> WHAT IS EXPECTED
Please state how many lines below include the word "version"; the reply should be the number only.

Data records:
------------------------

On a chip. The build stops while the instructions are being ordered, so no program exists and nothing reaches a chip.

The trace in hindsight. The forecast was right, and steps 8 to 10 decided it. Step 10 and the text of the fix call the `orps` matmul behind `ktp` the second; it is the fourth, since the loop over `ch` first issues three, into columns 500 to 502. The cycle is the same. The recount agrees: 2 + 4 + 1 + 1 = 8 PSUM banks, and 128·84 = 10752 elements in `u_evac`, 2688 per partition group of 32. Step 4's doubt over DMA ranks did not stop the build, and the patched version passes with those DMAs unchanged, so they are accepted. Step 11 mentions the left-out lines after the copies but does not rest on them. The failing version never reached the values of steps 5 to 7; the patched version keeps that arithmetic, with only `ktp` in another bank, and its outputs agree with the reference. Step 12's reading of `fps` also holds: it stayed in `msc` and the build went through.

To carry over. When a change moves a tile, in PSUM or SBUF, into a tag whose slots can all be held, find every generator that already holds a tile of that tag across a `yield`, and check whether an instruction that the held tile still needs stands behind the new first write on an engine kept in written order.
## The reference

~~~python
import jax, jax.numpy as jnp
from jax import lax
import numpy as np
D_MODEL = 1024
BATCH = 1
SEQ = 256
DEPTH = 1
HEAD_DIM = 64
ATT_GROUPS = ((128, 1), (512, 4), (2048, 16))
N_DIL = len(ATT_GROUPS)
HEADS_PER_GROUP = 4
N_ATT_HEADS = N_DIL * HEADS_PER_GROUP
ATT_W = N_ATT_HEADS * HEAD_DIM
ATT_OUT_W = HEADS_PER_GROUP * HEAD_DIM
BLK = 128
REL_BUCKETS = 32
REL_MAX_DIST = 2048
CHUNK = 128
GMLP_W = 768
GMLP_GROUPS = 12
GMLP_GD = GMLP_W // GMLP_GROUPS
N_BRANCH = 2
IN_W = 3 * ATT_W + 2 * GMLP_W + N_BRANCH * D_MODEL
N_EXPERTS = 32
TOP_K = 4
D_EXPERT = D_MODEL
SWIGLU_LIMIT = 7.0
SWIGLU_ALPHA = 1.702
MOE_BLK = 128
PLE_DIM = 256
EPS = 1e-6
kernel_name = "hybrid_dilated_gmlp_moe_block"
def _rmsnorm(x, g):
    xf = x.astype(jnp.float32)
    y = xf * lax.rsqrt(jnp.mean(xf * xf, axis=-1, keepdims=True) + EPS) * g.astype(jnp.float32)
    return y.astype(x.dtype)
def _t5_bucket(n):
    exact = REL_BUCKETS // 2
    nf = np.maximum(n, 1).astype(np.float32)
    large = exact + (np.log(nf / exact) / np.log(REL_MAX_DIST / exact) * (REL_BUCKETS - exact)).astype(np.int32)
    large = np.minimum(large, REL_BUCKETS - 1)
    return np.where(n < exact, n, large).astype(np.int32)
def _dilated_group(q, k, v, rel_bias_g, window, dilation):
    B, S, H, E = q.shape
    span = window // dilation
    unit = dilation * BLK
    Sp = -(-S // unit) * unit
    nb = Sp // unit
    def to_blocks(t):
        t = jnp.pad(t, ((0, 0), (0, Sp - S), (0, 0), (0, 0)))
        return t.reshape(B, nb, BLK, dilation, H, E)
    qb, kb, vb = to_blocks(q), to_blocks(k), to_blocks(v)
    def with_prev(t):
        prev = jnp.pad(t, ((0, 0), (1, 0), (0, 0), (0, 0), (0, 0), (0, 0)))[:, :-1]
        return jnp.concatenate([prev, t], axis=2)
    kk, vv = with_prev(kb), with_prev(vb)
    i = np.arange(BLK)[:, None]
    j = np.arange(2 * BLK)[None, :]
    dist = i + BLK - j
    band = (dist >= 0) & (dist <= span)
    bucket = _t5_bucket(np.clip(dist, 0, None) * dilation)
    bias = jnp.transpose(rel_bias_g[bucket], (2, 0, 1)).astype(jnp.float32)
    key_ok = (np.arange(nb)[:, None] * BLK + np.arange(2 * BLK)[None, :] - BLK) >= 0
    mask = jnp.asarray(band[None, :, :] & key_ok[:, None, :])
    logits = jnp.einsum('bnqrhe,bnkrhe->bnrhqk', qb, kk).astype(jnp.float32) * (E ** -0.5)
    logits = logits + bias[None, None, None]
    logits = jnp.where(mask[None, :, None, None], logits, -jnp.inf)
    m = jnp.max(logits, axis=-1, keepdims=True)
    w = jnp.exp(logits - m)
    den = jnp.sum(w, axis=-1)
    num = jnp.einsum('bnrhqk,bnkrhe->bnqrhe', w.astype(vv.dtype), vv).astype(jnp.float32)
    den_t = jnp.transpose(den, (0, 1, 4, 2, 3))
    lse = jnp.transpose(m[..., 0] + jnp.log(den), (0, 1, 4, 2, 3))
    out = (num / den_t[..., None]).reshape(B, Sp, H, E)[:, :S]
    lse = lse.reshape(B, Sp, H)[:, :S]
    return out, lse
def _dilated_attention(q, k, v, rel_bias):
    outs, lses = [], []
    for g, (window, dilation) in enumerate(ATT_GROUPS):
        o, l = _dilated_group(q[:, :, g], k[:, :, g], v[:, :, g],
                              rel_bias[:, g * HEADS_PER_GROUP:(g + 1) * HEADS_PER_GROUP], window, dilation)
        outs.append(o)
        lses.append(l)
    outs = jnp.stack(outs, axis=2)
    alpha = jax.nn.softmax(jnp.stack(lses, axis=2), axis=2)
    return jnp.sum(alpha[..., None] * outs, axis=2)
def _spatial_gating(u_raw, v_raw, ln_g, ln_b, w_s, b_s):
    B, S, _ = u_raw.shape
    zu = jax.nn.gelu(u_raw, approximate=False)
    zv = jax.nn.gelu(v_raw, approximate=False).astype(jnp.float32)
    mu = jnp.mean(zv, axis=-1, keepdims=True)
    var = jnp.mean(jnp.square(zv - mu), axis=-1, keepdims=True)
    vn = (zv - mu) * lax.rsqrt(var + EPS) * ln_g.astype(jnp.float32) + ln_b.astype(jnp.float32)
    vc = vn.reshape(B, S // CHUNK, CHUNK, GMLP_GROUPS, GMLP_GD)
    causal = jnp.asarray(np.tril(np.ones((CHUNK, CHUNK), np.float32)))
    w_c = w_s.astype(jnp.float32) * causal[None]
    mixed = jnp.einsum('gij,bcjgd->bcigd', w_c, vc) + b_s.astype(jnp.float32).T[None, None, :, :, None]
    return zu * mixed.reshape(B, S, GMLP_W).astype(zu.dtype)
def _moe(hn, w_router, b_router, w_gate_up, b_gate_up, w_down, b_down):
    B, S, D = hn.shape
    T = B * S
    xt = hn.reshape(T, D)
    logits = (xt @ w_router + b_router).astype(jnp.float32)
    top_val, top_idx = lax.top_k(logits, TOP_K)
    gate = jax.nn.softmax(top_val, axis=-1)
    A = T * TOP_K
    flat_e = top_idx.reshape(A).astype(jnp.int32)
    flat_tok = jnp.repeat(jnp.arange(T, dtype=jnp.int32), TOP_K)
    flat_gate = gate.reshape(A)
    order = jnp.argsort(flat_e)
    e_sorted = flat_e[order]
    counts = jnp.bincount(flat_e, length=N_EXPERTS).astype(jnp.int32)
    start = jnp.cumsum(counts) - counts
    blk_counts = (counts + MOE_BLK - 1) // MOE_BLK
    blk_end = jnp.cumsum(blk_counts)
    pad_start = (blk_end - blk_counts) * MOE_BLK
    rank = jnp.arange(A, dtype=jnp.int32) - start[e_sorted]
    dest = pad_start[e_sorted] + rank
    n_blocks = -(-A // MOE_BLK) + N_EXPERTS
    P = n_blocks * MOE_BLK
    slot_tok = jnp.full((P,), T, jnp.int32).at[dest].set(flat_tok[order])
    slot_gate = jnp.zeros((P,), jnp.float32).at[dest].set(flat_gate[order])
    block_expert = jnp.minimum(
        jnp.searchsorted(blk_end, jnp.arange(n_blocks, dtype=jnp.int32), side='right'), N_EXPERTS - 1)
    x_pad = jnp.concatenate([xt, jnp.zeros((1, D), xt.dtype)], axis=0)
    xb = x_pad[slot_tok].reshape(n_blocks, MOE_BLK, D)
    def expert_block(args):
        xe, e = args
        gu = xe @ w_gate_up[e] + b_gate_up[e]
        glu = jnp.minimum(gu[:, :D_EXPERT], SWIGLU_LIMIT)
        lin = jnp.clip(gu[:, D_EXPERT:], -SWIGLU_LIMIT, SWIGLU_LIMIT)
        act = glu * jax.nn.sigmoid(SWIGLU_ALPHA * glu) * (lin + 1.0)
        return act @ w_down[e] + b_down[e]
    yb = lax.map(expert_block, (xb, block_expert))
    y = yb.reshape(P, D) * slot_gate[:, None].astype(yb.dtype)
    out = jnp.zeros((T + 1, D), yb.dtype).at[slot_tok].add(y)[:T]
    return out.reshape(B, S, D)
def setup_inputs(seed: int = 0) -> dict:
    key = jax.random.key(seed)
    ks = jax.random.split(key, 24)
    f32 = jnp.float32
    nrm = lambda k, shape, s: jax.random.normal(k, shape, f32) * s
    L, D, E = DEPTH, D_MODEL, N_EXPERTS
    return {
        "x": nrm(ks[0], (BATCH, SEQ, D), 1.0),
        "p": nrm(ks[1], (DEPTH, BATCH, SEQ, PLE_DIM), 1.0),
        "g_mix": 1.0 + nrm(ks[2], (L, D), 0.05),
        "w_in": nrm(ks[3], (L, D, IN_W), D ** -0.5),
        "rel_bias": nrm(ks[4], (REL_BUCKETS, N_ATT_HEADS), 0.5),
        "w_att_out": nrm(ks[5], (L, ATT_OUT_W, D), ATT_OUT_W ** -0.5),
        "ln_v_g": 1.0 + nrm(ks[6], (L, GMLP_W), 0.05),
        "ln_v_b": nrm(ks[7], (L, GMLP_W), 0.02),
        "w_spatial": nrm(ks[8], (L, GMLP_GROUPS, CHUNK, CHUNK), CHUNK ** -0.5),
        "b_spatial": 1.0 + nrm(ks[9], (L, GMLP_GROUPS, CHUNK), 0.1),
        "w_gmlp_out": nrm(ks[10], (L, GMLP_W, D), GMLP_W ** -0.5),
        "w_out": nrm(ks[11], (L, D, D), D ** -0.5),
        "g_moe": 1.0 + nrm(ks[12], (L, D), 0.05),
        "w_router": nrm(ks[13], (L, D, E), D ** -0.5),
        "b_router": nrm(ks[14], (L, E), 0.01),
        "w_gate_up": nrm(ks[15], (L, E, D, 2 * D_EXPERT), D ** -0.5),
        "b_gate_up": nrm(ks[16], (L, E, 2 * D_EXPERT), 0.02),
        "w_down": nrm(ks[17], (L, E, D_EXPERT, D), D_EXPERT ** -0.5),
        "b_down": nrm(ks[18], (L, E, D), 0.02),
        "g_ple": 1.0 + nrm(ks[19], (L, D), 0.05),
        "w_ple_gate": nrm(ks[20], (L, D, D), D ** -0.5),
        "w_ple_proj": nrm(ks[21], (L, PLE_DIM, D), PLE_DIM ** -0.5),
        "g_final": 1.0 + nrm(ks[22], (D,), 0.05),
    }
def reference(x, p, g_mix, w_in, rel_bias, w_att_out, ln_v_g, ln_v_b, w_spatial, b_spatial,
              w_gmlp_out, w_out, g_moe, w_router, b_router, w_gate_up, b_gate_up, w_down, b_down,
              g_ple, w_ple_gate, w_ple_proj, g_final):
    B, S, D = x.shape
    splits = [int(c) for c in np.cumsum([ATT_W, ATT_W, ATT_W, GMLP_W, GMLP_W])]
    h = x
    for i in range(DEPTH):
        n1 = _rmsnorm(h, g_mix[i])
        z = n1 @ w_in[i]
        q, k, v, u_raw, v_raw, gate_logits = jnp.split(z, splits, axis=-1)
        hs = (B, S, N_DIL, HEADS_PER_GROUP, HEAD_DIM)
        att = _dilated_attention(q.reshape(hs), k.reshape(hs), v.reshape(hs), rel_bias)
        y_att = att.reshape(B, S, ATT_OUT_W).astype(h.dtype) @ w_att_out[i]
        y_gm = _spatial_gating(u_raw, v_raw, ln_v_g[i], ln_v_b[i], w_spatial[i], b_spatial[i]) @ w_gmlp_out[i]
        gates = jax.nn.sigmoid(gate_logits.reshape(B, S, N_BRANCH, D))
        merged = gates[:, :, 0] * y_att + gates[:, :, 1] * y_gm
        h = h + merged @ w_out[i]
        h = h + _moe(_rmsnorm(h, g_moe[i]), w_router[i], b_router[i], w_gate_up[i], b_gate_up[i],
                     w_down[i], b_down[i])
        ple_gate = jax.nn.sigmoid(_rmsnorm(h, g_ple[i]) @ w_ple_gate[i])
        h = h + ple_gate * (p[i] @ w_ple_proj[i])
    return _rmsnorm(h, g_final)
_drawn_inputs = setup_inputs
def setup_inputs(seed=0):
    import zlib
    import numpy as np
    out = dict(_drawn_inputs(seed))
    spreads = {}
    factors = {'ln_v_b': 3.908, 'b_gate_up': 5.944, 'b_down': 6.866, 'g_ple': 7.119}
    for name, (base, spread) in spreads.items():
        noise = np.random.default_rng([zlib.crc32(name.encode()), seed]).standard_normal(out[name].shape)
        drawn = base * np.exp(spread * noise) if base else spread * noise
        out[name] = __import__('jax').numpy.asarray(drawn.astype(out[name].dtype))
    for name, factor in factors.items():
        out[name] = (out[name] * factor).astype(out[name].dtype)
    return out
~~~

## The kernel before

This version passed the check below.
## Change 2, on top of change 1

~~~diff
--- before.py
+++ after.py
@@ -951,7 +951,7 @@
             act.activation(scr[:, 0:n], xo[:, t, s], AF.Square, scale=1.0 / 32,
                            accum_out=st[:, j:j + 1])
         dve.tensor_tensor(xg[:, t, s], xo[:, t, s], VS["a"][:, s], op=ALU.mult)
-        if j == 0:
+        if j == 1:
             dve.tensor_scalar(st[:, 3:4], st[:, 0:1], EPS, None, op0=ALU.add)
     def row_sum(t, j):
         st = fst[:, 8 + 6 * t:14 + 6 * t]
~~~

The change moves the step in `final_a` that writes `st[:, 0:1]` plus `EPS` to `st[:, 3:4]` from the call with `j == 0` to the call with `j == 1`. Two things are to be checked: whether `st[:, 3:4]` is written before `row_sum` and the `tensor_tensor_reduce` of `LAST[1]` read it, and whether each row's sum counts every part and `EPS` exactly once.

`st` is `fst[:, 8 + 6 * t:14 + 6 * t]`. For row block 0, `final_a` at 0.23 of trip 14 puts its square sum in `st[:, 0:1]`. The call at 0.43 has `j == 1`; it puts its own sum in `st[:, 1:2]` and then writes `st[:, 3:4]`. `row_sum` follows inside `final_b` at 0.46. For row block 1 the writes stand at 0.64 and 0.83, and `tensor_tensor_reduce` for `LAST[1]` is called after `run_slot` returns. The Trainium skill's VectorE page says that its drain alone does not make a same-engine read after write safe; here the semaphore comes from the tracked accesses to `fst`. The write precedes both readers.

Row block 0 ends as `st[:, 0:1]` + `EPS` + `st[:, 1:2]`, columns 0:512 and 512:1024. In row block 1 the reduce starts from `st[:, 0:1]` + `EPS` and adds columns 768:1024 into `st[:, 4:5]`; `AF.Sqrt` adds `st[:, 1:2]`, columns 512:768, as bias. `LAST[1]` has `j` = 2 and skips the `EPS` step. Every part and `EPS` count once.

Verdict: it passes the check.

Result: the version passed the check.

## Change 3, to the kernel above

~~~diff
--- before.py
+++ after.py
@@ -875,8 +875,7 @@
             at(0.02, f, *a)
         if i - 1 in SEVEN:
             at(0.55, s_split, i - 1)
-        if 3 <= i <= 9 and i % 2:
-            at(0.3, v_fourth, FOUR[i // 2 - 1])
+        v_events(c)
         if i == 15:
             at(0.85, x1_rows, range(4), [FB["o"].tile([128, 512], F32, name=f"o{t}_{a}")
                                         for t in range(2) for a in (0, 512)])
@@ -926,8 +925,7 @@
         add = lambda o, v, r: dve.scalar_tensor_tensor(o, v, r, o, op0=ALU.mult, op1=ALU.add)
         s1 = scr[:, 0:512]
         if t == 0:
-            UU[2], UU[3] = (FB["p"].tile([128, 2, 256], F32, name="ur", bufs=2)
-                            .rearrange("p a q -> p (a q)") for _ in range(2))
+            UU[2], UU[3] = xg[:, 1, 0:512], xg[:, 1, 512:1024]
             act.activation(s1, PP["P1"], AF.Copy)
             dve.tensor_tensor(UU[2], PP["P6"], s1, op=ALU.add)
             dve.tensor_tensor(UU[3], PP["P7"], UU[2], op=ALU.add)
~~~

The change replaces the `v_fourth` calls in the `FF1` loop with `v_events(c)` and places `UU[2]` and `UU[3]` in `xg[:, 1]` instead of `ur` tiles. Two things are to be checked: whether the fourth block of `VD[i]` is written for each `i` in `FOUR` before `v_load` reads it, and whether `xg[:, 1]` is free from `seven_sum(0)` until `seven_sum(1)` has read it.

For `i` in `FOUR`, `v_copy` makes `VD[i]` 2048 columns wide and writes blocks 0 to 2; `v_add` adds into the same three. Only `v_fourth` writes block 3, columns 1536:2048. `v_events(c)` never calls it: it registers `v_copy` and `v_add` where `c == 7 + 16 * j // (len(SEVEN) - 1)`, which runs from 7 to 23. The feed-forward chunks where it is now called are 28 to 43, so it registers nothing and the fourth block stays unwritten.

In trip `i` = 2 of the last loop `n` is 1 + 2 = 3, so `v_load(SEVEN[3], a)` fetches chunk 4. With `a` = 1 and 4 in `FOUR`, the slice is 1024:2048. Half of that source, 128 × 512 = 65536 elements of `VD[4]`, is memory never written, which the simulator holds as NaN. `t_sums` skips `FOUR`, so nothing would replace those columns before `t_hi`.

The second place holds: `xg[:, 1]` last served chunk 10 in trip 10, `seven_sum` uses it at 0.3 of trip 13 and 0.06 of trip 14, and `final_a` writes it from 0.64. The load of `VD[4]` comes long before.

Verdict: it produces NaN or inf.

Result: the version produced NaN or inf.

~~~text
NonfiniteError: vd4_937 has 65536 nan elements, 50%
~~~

------------------------

> RESULT OF THIS TASK
4